**What the task asks:**
Print the data in full, exactly as it reads.

**Record extracts:**
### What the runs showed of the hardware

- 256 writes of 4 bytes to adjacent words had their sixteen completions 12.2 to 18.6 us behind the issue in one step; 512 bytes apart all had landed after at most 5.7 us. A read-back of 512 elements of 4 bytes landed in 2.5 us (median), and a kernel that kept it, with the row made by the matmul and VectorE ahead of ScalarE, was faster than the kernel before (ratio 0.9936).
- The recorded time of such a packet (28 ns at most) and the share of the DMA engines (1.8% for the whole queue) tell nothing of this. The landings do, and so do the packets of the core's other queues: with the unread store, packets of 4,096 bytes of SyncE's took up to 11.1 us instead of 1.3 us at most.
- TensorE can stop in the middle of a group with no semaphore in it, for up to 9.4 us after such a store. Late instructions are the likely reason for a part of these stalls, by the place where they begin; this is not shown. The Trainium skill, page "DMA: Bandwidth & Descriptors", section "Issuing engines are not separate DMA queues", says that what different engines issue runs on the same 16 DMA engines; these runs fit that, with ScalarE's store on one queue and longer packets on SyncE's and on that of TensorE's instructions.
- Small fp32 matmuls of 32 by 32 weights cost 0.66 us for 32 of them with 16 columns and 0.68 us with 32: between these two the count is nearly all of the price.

**Finished exercise:**
### What the runs showed of the hardware

- 256 writes of 4 bytes to adjacent words had their sixteen completions 12.2 to 18.6 us behind the issue in one step; 512 bytes apart all had landed after at most 5.7 us. A read-back of 512 elements of 4 bytes landed in 2.5 us (median), and a kernel that kept it, with the row made by the matmul and VectorE ahead of ScalarE, was faster than the kernel before (ratio 0.9936).
- The recorded time of such a packet (28 ns at most) and the share of the DMA engines (1.8% for the whole queue) tell nothing of this. The landings do, and so do the packets of the core's other queues: with the unread store, packets of 4,096 bytes of SyncE's took up to 11.1 us instead of 1.3 us at most.
- TensorE can stop in the middle of a group with no semaphore in it, for up to 9.4 us after such a store. Late instructions are the likely reason for a part of these stalls, by the place where they begin; this is not shown. The Trainium skill, page "DMA: Bandwidth & Descriptors", section "Issuing engines are not separate DMA queues", says that what different engines issue runs on the same 16 DMA engines; these runs fit that, with ScalarE's store on one queue and longer packets on SyncE's and on that of TensorE's instructions.
- Small fp32 matmuls of 32 by 32 weights cost 0.66 us for 32 of them with 16 columns and 0.68 us with 32: between these two the count is nearly all of the price.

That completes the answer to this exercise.